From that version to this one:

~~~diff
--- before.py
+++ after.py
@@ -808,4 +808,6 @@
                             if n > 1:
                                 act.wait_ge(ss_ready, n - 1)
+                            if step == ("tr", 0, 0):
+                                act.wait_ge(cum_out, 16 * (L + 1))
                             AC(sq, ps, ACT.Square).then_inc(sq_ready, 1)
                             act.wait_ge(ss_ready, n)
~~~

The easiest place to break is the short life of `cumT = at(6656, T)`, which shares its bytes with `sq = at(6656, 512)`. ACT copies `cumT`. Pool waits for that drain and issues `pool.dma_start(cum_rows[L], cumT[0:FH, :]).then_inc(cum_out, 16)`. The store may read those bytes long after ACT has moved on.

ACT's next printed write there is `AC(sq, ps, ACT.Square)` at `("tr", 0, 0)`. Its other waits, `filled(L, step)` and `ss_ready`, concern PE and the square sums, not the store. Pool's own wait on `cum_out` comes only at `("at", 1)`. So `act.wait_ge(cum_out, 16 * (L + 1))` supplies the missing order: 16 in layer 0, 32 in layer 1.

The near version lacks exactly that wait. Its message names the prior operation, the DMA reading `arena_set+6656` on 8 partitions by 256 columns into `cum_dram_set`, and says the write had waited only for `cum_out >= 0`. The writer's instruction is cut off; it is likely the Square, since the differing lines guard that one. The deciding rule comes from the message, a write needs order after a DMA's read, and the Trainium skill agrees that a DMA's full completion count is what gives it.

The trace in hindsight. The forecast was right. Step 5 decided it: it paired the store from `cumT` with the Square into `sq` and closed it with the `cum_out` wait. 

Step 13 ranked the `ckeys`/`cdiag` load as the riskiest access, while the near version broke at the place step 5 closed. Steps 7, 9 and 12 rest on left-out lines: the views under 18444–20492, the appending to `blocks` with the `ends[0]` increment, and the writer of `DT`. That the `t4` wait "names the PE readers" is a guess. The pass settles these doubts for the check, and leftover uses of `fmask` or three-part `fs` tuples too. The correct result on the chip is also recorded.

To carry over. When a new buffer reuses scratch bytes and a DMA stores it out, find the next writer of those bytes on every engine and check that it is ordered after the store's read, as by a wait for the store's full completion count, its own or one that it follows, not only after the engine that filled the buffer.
※ ※ ※
WORK INSTRUCTION
Set down the whole listing once more, precisely as written.

REPLY
From that version to this one:

~~~diff
--- before.py
+++ after.py
@@ -808,4 +808,6 @@
                             if n > 1:
                                 act.wait_ge(ss_ready, n - 1)
+                            if step == ("tr", 0, 0):
+                                act.wait_ge(cum_out, 16 * (L + 1))
                             AC(sq, ps, ACT.Square).then_inc(sq_ready, 1)
                             act.wait_ge(ss_ready, n)
~~~

The easiest place to break is the short life of `cumT = at(6656, T)`, which shares its bytes with `sq = at(6656, 512)`. ACT copies `cumT`. Pool waits for that drain and issues `pool.dma_start(cum_rows[L], cumT[0:FH, :]).then_inc(cum_out, 16)`. The store may read those bytes long after ACT has moved on.

ACT's next printed write there is `AC(sq, ps, ACT.Square)` at `("tr", 0, 0)`. Its other waits, `filled(L, step)` and `ss_ready`, concern PE and the square sums, not the store. Pool's own wait on `cum_out` comes only at `("at", 1)`. So `act.wait_ge(cum_out, 16 * (L + 1))` supplies the missing order: 16 in layer 0, 32 in layer 1.

The near version lacks exactly that wait. Its message names the prior operation, the DMA reading `arena_set+6656` on 8 partitions by 256 columns into `cum_dram_set`, and says the write had waited only for `cum_out >= 0`. The writer's instruction is cut off; it is likely the Square, since the differing lines guard that one. The deciding rule comes from the message, a write needs order after a DMA's read, and the Trainium skill agrees that a DMA's full completion count is what gives it.

The trace in hindsight. The forecast was right. Step 5 decided it: it paired the store from `cumT` with the Square into `sq` and closed it with the `cum_out` wait. 

Step 13 ranked the `ckeys`/`cdiag` load as the riskiest access, while the near version broke at the place step 5 closed. Steps 7, 9 and 12 rest on left-out lines: the views under 18444–20492, the appending to `blocks` with the `ends[0]` increment, and the writer of `DT`. That the `t4` wait "names the PE readers" is a guess. The pass settles these doubts for the check, and leftover uses of `fmask` or three-part `fs` tuples too. The correct result on the chip is also recorded.

To carry over. When a new buffer reuses scratch bytes and a DMA stores it out, find the next writer of those bytes on every engine and check that it is ordered after the store's read, as by a wait for the store's full completion count, its own or one that it follows, not only after the engine that filled the buffer.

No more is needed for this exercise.